■ **What the task asks**:
Your answer needs to include each line of the records in which the string "order" can be found.

━━━ Provided entries ━━━

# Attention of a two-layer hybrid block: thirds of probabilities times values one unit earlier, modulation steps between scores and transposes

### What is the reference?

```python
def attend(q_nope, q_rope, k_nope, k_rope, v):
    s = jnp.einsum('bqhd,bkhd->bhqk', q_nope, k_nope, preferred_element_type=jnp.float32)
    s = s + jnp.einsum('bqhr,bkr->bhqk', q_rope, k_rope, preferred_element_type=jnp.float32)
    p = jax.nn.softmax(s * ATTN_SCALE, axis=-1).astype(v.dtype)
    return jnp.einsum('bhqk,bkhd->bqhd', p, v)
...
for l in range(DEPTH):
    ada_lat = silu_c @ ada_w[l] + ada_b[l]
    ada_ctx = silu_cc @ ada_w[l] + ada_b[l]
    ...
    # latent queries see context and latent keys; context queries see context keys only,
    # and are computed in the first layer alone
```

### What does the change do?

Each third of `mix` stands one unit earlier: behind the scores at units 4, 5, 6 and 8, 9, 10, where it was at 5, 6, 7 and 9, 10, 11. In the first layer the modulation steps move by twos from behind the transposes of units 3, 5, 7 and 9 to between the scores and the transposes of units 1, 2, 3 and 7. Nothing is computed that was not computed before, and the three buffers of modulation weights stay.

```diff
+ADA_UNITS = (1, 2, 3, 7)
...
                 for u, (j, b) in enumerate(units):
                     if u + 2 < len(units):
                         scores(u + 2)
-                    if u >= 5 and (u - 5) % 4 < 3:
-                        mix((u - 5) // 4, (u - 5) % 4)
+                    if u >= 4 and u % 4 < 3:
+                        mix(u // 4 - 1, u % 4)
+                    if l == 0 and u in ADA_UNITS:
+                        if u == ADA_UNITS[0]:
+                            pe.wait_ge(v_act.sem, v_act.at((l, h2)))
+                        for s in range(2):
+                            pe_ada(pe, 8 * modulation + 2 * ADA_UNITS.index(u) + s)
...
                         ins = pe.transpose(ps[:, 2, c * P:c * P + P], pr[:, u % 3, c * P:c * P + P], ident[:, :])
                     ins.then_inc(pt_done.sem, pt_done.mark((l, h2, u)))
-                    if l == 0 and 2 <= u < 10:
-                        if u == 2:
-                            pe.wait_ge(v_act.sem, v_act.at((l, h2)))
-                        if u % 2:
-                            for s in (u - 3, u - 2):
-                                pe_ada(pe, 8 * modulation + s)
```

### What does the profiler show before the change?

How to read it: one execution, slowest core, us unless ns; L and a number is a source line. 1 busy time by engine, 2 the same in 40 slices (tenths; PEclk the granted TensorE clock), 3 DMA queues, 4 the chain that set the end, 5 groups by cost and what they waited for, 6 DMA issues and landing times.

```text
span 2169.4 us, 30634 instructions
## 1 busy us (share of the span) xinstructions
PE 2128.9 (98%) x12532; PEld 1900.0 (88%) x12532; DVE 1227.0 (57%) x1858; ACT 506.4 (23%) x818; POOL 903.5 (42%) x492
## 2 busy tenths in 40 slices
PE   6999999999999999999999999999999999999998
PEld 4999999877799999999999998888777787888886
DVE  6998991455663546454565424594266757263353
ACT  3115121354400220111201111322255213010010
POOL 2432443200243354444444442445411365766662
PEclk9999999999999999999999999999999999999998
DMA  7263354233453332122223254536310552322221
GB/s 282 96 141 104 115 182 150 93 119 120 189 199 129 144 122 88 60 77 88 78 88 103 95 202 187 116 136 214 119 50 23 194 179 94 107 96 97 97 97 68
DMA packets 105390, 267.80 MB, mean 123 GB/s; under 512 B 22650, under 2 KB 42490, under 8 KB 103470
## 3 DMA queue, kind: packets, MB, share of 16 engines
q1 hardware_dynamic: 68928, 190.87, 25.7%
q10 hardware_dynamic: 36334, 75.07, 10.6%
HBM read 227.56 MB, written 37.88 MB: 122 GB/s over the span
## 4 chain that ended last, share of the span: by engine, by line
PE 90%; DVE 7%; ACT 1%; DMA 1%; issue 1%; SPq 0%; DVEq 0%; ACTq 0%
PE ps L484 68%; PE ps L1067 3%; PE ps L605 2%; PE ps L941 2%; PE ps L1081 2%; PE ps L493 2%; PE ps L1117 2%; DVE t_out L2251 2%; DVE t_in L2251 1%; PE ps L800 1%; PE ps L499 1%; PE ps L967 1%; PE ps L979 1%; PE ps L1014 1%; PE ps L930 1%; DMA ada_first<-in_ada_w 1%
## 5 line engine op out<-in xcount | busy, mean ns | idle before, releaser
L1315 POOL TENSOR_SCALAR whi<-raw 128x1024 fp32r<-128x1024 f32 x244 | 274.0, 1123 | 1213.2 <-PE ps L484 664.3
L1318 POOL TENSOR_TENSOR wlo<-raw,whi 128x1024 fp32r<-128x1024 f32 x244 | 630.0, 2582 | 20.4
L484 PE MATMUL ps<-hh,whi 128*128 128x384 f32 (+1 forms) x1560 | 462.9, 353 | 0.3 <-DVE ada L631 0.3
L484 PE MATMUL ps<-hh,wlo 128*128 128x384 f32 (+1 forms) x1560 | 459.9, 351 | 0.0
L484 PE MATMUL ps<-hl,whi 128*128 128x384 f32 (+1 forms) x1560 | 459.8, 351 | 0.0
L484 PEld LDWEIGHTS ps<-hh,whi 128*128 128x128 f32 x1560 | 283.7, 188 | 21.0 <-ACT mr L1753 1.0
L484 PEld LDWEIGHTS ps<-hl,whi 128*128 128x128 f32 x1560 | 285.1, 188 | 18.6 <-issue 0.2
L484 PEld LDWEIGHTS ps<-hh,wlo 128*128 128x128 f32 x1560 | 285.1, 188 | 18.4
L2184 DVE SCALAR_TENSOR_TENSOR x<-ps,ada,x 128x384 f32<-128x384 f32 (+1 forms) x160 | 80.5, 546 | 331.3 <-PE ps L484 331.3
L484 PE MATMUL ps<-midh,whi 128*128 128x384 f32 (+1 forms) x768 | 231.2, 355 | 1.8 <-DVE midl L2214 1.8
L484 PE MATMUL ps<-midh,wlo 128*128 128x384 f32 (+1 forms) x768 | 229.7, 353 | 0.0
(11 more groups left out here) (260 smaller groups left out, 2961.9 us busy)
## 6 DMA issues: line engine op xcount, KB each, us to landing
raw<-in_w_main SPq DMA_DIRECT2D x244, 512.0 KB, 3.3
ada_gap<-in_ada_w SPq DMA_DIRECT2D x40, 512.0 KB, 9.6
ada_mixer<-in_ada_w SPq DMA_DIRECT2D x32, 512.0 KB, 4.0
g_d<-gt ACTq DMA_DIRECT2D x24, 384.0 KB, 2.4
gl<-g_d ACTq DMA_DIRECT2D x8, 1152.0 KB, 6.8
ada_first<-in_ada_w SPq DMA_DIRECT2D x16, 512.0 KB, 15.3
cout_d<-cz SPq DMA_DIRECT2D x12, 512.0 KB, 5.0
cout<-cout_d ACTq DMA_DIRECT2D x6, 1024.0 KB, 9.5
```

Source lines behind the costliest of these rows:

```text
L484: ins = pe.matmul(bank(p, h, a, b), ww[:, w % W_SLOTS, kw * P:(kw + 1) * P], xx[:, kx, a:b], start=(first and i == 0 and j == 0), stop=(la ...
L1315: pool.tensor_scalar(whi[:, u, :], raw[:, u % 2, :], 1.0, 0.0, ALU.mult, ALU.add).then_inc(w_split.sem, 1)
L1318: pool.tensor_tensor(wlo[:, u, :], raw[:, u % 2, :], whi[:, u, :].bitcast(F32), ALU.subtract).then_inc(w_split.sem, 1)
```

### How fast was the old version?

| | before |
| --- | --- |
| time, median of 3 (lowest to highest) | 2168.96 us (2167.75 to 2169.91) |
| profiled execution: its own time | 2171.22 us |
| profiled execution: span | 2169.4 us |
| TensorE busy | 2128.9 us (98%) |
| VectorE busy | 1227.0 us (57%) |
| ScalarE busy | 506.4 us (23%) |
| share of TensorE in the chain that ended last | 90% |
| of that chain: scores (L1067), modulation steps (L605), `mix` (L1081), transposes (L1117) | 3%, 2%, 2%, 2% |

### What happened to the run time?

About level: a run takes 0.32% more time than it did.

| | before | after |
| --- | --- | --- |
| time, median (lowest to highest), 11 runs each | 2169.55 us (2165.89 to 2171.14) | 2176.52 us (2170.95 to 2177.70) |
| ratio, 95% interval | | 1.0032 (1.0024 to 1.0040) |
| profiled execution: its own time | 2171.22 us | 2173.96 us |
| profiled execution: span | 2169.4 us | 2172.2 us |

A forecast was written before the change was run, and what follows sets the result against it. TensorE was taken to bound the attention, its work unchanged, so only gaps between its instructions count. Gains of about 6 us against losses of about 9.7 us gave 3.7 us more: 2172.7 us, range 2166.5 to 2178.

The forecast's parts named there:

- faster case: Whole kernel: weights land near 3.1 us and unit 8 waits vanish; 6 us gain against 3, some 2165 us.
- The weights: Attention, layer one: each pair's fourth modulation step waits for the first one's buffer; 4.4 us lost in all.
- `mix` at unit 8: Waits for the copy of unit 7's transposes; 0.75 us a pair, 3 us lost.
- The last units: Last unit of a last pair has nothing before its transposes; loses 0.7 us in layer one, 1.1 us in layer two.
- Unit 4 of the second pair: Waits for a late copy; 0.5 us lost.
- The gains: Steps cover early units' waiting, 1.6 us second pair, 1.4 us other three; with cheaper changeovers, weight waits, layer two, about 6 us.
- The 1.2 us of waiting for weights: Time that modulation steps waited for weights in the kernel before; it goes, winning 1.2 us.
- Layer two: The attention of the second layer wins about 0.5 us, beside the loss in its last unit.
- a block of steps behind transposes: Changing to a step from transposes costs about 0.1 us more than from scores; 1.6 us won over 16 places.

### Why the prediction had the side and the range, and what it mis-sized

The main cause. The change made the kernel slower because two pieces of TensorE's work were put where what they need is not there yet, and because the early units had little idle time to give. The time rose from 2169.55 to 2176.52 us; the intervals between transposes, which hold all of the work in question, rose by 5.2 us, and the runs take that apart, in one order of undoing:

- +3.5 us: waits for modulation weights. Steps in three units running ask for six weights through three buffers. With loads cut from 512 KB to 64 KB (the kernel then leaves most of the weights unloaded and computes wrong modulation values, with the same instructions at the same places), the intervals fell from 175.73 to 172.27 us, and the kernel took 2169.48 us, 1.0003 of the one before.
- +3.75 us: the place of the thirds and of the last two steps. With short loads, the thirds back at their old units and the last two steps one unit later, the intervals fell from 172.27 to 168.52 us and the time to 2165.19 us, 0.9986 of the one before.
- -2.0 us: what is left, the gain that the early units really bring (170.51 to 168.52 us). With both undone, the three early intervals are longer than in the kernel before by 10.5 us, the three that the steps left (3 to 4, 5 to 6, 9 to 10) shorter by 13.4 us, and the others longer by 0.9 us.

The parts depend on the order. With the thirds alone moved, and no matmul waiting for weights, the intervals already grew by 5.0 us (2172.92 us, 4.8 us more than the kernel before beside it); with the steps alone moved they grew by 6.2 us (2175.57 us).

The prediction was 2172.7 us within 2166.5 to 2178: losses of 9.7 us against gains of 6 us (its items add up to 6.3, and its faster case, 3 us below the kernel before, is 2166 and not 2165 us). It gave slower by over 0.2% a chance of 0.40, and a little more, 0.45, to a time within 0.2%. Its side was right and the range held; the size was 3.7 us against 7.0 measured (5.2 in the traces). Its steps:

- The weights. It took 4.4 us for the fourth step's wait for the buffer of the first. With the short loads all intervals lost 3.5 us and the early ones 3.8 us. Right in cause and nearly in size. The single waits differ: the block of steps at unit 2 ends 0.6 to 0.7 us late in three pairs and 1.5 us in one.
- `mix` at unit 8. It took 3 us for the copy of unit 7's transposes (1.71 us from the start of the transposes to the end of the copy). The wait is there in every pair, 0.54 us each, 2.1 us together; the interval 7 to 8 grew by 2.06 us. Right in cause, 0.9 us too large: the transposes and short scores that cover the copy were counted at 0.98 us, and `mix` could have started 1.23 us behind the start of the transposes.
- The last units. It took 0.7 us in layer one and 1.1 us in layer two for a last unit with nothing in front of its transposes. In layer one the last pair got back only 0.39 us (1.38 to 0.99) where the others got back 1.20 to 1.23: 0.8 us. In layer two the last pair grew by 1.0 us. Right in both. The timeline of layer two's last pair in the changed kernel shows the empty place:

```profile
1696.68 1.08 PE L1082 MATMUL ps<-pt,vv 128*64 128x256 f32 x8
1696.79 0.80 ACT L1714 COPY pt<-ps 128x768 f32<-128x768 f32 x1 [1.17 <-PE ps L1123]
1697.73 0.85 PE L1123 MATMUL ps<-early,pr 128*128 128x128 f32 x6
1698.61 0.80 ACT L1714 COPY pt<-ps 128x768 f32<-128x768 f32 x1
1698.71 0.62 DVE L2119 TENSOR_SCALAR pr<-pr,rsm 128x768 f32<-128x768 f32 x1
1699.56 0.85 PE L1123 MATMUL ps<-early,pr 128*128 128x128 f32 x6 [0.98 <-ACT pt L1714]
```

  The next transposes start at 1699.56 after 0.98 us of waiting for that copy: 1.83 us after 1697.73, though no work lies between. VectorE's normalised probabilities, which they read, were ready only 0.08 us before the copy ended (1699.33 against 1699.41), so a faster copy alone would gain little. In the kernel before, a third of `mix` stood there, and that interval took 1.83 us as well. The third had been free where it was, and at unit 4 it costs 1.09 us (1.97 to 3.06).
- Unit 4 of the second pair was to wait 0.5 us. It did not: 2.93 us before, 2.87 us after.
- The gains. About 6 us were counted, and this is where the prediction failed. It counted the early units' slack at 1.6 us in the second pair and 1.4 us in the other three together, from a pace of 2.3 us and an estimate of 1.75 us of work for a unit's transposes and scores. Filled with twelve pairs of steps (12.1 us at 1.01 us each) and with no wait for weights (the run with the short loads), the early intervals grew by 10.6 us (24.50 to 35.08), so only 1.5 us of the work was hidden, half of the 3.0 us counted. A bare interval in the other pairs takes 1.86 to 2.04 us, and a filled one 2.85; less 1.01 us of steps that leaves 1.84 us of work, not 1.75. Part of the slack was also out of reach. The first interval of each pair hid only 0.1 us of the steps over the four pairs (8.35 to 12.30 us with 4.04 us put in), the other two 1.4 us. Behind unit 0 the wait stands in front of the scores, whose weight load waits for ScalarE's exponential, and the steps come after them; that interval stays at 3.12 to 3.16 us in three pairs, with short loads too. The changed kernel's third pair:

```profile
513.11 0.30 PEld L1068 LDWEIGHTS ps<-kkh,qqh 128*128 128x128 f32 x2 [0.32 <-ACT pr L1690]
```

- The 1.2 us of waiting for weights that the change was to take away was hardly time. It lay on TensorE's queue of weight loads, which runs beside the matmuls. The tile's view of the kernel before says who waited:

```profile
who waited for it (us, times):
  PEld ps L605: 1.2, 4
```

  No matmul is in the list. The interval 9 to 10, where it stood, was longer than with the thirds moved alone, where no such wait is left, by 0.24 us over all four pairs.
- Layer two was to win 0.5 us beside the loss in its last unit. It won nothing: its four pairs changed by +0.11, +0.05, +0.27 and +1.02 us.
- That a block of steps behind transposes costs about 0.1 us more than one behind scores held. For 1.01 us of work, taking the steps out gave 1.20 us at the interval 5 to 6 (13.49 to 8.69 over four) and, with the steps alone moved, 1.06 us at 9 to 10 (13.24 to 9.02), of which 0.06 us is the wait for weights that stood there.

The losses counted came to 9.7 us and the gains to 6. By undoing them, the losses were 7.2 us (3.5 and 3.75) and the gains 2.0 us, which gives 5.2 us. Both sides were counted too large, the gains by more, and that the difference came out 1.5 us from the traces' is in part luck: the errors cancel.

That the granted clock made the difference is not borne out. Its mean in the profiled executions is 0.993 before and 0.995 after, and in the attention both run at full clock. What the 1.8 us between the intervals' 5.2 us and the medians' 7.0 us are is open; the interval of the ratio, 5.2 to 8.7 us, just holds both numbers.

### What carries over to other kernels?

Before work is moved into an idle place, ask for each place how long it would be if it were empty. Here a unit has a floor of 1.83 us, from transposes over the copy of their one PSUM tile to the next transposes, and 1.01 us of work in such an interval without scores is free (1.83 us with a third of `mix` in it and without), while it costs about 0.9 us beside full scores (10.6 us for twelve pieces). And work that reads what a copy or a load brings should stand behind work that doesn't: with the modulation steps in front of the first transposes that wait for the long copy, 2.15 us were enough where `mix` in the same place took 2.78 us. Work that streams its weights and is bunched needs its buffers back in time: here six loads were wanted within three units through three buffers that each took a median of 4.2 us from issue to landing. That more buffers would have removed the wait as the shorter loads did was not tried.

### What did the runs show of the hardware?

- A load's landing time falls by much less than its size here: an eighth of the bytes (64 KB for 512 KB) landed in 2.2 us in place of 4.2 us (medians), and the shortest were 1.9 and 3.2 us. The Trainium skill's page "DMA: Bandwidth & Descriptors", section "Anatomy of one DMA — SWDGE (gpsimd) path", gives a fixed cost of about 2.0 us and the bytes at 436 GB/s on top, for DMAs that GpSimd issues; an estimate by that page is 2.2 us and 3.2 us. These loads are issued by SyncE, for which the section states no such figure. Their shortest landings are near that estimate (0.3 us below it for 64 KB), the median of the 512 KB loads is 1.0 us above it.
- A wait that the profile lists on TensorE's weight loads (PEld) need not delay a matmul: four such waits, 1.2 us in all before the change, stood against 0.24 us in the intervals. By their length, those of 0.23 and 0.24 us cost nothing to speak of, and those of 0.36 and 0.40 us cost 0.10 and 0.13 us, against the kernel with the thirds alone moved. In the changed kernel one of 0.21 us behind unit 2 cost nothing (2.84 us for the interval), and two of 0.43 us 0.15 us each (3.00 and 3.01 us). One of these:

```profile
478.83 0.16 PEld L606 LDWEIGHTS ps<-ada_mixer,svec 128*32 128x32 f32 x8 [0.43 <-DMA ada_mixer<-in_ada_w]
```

━━━

■ **Exercise output**:
The main cause. The change made the kernel slower because two pieces of TensorE's work were put where what they need is not there yet, and because the early units had little idle time to give. The time rose from 2169.55 to 2176.52 us; the intervals between transposes, which hold all of the work in question, rose by 5.2 us, and the runs take that apart, in one order of undoing:
The parts depend on the order. With the thirds alone moved, and no matmul waiting for weights, the intervals already grew by 5.0 us (2172.92 us, 4.8 us more than the kernel before beside it); with the steps alone moved they grew by 6.2 us (2175.57 us).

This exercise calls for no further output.